## Records for the task

- - -

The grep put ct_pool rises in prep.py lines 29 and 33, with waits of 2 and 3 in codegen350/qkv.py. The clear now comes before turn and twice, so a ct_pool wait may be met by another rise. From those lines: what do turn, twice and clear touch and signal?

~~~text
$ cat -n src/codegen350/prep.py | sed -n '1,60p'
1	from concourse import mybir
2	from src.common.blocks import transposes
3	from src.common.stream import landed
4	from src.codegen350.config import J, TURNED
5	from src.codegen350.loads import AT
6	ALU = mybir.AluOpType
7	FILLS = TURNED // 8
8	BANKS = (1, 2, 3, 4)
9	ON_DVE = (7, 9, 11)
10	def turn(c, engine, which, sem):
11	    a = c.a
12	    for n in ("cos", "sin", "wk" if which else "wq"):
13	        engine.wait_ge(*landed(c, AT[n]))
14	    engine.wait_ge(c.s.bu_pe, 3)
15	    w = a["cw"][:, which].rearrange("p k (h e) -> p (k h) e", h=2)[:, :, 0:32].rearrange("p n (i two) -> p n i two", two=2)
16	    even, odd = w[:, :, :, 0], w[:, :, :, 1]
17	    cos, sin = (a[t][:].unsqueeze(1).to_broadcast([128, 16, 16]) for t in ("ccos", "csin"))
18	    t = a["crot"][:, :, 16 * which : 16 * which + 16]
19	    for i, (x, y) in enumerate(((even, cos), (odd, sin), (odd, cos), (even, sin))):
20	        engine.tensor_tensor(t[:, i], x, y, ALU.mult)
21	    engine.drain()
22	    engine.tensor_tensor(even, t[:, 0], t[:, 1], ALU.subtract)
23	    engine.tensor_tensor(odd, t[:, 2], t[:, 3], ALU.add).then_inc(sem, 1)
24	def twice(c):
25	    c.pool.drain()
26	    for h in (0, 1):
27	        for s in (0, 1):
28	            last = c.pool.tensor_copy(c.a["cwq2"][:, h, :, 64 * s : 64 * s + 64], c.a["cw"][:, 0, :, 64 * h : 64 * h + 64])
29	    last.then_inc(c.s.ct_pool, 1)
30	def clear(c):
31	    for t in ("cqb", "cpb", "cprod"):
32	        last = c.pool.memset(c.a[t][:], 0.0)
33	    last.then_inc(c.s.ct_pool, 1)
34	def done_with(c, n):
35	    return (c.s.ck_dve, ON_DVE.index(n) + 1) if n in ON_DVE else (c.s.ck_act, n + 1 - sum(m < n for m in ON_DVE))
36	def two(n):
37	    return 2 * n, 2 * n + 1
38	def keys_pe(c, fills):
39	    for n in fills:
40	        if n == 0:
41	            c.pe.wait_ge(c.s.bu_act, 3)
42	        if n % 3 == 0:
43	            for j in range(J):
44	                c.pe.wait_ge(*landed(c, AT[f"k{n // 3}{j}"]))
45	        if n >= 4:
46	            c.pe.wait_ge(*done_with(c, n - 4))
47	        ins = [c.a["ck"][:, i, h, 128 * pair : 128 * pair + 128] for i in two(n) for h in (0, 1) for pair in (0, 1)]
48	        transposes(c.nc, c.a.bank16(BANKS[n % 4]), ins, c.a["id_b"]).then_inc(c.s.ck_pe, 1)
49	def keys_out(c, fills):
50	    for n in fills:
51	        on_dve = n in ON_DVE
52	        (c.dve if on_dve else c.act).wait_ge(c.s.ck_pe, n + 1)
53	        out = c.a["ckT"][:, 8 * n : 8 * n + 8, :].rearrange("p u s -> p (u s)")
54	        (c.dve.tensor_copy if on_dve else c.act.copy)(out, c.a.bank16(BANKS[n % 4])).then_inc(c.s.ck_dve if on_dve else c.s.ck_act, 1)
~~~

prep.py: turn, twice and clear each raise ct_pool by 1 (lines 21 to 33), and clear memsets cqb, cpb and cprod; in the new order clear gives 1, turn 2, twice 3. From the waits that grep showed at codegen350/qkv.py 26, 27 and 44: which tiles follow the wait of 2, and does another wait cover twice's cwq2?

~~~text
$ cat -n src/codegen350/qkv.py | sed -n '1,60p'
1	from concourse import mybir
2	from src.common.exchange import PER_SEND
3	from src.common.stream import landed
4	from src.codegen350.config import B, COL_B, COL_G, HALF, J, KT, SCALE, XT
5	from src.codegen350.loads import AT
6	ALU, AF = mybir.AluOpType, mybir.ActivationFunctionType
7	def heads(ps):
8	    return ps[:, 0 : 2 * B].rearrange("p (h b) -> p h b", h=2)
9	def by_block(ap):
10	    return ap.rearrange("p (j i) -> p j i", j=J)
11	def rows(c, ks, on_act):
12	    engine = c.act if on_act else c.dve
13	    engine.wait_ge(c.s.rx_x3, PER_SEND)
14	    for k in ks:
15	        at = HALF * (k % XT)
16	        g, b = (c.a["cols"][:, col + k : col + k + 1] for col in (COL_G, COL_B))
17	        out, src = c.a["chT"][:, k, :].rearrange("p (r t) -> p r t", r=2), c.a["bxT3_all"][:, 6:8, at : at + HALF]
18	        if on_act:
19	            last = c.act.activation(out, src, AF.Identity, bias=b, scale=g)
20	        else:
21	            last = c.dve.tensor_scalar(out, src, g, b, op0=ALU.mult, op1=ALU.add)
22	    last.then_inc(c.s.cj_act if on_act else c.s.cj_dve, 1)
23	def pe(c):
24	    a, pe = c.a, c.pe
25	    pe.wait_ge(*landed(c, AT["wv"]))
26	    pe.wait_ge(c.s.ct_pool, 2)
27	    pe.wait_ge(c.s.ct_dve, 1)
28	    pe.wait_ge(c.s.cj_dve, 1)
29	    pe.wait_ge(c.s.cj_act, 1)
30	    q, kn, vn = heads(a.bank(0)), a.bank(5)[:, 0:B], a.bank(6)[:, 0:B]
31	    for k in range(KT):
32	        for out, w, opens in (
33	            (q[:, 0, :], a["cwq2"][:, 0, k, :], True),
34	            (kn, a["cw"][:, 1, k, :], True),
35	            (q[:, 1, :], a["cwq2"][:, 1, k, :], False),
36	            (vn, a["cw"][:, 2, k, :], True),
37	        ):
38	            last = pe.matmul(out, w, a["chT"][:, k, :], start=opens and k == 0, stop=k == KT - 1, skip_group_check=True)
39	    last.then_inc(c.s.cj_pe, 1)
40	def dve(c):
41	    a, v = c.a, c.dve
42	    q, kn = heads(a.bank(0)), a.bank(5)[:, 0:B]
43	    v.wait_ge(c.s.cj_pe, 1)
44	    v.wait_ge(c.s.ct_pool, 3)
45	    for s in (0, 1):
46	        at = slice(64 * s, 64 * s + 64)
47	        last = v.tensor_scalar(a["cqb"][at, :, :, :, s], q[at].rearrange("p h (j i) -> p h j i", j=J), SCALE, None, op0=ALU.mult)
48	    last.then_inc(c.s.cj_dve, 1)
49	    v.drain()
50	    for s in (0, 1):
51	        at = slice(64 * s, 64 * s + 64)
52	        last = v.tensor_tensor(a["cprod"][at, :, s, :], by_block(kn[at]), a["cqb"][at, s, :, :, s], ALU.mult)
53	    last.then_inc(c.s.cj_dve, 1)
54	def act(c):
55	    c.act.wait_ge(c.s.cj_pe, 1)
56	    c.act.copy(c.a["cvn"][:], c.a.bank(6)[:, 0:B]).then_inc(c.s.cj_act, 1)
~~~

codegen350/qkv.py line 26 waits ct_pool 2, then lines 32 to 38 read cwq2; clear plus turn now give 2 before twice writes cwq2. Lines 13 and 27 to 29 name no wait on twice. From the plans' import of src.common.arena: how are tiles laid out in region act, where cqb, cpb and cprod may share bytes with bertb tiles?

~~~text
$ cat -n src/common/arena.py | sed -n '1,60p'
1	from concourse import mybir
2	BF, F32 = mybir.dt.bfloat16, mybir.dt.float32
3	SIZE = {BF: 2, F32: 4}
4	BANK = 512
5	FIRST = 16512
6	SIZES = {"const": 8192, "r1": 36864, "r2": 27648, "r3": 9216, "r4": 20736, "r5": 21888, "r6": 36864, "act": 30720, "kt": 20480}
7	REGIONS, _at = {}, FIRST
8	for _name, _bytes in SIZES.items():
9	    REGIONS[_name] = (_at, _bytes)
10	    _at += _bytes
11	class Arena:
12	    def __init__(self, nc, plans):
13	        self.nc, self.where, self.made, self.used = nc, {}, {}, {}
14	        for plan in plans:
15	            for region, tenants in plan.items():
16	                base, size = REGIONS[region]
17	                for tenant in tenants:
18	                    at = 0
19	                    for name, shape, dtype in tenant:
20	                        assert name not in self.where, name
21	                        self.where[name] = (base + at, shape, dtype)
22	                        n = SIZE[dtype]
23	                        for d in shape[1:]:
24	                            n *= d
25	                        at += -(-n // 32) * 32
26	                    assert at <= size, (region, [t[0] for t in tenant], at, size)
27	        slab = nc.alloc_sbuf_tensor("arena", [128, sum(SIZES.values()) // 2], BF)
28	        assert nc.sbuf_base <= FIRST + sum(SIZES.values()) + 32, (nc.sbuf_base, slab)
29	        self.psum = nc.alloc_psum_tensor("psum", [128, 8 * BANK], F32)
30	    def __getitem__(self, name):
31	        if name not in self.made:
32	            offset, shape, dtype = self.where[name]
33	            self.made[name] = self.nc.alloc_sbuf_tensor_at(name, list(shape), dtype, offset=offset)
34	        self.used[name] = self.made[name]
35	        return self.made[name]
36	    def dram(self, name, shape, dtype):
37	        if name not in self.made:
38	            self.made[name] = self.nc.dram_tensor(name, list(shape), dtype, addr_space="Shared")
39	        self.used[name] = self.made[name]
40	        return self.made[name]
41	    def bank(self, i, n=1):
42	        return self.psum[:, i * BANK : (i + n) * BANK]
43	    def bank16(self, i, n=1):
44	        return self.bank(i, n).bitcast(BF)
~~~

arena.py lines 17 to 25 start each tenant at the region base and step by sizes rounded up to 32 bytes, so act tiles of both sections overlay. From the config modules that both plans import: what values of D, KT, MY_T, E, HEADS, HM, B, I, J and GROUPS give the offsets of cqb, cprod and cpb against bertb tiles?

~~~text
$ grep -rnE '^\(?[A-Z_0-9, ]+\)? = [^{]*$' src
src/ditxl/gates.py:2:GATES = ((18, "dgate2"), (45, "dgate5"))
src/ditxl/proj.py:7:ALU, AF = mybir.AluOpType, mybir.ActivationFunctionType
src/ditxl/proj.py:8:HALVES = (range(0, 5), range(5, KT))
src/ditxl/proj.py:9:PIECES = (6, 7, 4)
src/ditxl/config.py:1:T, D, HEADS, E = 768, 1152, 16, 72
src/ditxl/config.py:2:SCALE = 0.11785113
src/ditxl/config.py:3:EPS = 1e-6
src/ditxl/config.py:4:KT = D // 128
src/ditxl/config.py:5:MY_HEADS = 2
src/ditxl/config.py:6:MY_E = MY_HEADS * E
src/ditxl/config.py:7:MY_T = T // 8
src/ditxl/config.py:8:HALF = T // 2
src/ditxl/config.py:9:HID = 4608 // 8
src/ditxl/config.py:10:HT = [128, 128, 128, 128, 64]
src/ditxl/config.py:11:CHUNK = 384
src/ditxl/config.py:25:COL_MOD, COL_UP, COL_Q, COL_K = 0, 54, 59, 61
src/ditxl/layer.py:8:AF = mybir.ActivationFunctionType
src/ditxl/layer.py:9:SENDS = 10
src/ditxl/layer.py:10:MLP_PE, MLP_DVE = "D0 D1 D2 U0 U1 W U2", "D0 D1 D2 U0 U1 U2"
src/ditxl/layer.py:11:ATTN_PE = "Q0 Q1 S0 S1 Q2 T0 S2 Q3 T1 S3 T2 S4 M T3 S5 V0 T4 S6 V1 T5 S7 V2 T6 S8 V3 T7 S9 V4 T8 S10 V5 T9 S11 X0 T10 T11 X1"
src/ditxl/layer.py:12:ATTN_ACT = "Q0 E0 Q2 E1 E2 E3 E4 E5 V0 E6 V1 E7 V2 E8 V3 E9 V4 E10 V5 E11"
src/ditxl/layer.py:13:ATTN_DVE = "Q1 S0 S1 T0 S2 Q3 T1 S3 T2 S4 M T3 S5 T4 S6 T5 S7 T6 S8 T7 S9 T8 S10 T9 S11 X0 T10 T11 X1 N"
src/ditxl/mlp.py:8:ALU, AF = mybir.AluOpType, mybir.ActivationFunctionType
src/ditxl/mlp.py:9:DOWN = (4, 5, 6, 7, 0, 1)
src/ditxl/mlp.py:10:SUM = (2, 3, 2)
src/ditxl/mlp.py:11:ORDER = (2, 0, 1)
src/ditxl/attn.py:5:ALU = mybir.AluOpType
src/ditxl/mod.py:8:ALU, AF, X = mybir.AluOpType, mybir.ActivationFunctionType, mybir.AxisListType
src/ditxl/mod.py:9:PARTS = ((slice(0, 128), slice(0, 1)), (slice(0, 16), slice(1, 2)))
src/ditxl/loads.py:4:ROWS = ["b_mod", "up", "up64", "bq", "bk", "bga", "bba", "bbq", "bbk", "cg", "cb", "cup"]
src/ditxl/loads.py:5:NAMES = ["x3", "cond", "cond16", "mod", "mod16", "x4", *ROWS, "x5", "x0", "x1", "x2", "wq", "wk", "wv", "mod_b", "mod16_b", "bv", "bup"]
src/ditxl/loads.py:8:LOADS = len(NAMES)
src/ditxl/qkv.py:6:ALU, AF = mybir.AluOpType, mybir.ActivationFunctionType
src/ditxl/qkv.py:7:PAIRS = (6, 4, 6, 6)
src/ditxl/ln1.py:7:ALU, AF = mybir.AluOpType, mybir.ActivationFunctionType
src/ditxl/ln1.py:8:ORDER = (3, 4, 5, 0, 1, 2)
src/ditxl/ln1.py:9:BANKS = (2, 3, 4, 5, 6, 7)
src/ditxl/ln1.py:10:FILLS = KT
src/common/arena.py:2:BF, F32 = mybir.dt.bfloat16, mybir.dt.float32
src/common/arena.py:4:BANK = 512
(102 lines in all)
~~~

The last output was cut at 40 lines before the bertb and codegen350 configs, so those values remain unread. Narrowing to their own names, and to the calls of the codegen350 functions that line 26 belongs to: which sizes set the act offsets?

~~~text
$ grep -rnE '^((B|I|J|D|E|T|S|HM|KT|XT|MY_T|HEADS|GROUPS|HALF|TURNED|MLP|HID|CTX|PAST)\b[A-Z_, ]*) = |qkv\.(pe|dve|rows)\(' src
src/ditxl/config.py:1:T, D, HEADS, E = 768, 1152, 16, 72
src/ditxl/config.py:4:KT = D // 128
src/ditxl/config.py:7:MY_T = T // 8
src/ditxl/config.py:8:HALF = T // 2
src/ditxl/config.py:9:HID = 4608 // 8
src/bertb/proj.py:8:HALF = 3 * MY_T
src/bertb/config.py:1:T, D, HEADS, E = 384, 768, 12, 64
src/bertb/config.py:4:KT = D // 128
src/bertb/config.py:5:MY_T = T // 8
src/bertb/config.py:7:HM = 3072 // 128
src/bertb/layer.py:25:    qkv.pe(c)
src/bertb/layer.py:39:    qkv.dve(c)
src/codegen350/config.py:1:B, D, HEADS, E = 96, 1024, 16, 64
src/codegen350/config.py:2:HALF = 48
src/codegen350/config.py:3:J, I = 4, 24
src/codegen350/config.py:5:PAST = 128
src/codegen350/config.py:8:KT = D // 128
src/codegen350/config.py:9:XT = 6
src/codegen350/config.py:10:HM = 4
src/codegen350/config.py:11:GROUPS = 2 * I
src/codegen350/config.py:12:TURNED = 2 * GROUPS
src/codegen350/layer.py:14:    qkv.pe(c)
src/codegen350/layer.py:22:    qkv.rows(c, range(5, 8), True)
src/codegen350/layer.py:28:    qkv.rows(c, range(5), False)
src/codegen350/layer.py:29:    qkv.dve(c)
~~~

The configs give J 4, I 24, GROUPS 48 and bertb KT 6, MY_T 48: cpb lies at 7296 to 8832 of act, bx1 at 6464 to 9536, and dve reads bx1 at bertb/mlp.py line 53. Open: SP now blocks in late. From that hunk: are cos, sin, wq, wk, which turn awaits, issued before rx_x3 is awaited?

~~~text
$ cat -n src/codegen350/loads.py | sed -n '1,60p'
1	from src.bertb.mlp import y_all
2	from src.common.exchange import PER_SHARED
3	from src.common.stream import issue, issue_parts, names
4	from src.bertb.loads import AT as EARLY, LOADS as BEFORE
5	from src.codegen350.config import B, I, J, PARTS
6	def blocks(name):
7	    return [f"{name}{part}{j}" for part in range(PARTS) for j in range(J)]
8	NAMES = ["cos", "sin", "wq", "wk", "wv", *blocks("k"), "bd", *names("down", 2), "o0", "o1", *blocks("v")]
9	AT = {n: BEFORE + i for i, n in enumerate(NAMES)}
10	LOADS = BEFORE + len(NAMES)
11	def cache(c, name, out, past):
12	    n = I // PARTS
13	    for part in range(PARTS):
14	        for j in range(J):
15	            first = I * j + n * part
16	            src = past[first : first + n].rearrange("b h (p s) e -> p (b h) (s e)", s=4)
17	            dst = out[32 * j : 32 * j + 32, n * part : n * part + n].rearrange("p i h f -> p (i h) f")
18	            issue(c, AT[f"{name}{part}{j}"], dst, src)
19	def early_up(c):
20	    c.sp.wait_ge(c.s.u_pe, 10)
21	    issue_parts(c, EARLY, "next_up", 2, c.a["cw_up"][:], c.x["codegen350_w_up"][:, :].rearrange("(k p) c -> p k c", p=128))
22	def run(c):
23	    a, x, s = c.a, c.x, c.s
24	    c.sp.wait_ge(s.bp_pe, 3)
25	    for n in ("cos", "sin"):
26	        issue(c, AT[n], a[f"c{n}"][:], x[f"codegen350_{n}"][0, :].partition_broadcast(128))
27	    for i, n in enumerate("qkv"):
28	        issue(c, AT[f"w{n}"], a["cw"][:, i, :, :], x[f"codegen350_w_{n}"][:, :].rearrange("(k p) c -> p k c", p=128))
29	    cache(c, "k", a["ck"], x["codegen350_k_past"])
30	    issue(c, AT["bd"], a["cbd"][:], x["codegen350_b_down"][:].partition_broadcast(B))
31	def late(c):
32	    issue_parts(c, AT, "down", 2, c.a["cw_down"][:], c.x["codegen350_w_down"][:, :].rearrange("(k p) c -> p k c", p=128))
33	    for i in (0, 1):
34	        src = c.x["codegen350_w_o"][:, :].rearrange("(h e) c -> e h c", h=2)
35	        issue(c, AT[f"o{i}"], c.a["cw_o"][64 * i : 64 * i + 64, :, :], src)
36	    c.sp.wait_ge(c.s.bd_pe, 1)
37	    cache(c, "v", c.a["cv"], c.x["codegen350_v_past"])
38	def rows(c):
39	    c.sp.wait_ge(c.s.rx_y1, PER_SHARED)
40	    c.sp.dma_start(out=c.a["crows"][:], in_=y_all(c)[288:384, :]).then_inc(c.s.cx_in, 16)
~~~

- - -

Output exactly the lines of the records from the first through the one bearing "src.common.blocks import transposes", both ends included.

## Task response
The grep put ct_pool rises in prep.py lines 29 and 33, with waits of 2 and 3 in codegen350/qkv.py. The clear now comes before turn and twice, so a ct_pool wait may be met by another rise. From those lines: what do turn, twice and clear touch and signal?

~~~text
$ cat -n src/codegen350/prep.py | sed -n '1,60p'
1	from concourse import mybir
2	from src.common.blocks import transposes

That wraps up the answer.